[What is being asked] Tally the lines of the data that include the word "earlier". Only the number is to be returned.

[Data]
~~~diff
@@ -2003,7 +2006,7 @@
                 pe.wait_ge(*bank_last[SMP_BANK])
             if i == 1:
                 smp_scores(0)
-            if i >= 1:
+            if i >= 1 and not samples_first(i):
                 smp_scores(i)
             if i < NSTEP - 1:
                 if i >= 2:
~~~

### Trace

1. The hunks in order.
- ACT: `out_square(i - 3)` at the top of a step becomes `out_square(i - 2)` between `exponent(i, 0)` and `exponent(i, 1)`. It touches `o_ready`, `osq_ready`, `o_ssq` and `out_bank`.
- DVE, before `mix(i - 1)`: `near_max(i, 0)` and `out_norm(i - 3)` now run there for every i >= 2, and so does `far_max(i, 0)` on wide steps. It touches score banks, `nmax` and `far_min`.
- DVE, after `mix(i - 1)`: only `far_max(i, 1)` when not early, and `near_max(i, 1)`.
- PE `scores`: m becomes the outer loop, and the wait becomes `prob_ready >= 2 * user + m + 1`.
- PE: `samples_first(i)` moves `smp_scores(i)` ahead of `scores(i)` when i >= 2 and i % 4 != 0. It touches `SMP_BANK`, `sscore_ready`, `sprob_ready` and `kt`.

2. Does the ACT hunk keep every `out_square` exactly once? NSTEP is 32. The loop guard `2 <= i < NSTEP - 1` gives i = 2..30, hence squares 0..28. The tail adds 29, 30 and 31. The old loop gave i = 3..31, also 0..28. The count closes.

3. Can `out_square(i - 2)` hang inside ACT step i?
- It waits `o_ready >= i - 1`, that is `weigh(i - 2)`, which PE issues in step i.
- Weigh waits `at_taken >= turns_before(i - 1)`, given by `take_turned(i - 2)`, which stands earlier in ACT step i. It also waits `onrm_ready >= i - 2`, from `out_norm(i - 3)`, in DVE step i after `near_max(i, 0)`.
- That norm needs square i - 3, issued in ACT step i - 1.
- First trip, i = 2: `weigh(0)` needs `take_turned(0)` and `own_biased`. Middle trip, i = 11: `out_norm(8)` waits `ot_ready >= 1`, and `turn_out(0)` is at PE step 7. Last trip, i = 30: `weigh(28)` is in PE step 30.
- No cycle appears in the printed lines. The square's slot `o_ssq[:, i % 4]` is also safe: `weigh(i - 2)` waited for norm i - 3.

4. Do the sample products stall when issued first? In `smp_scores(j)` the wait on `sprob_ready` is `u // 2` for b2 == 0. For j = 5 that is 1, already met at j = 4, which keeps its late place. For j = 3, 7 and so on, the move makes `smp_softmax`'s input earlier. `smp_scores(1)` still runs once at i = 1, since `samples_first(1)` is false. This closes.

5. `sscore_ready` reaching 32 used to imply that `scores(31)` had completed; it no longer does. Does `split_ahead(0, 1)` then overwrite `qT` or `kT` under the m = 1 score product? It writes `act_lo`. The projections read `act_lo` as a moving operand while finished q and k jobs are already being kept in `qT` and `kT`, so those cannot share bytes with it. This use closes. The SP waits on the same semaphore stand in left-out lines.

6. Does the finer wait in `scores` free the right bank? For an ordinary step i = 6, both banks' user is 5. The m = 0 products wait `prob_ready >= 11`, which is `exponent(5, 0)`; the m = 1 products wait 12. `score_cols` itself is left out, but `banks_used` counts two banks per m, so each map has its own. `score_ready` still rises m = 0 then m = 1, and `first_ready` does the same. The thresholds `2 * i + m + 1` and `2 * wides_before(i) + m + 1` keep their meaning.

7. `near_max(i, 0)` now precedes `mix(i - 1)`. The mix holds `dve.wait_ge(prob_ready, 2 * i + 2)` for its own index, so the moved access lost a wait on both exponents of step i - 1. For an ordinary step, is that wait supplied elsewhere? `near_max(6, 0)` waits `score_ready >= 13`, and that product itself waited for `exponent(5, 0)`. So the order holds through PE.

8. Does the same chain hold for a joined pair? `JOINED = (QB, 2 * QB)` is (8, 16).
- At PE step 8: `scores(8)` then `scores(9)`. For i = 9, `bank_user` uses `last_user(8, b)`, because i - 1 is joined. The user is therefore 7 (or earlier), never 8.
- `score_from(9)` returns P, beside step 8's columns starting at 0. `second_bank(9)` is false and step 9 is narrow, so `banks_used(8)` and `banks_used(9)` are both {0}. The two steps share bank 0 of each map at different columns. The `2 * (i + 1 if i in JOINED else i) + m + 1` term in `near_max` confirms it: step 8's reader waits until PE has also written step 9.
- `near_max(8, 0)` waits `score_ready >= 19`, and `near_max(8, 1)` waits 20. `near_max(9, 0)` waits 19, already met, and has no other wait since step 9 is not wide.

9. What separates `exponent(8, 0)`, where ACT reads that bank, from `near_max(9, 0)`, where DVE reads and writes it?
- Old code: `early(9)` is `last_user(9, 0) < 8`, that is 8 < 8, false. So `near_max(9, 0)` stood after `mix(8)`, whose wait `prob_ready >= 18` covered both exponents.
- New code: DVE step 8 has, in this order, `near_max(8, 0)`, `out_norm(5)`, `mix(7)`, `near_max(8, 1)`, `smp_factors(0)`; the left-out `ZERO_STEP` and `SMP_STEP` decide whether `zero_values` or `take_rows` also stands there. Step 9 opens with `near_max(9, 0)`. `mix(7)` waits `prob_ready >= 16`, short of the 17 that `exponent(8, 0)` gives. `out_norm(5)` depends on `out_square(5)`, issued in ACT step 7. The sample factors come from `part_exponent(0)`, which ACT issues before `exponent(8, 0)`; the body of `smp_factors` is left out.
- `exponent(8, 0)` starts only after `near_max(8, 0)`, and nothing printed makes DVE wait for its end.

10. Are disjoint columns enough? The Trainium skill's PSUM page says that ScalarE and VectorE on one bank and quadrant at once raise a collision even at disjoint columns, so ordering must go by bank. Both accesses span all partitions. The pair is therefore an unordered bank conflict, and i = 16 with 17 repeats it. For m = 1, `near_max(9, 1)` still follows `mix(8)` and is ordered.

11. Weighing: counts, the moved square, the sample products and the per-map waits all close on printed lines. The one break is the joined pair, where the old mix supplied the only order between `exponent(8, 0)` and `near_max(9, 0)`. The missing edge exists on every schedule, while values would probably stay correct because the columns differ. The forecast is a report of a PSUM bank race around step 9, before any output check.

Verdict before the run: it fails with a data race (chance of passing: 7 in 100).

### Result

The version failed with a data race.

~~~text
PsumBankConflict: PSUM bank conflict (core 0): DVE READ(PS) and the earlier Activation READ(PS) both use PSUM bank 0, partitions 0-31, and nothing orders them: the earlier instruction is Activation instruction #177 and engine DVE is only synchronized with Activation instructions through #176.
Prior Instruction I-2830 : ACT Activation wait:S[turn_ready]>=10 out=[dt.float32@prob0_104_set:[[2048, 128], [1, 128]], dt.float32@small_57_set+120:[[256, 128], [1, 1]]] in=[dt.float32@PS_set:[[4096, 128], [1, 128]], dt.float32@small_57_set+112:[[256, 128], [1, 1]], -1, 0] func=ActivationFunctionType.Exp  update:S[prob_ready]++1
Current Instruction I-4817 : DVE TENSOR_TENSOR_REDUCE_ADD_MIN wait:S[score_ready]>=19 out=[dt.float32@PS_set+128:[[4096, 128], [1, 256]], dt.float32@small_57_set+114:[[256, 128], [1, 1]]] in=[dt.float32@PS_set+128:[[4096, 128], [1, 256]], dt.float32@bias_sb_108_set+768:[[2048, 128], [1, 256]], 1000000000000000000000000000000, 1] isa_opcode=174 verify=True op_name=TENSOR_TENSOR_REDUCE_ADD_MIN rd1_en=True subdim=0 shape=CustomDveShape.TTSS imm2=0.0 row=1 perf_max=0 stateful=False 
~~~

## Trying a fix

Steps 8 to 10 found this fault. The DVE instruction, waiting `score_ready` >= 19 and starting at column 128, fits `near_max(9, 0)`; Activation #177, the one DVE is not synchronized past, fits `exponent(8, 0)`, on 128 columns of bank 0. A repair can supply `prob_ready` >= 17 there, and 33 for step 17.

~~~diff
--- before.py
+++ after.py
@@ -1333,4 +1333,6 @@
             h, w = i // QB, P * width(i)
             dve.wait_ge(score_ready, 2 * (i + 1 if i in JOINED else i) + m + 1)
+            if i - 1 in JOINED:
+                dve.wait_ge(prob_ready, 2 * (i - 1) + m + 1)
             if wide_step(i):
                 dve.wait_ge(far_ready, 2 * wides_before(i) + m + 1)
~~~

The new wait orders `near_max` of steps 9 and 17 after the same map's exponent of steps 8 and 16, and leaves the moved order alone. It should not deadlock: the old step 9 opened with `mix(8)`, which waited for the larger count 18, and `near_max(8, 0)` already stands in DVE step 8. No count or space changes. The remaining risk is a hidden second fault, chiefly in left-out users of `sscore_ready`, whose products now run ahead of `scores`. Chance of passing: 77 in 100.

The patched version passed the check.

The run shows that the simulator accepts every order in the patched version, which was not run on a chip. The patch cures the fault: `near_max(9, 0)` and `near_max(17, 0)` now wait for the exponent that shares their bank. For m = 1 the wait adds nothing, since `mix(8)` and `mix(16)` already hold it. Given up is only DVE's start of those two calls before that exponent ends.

[Task output] 4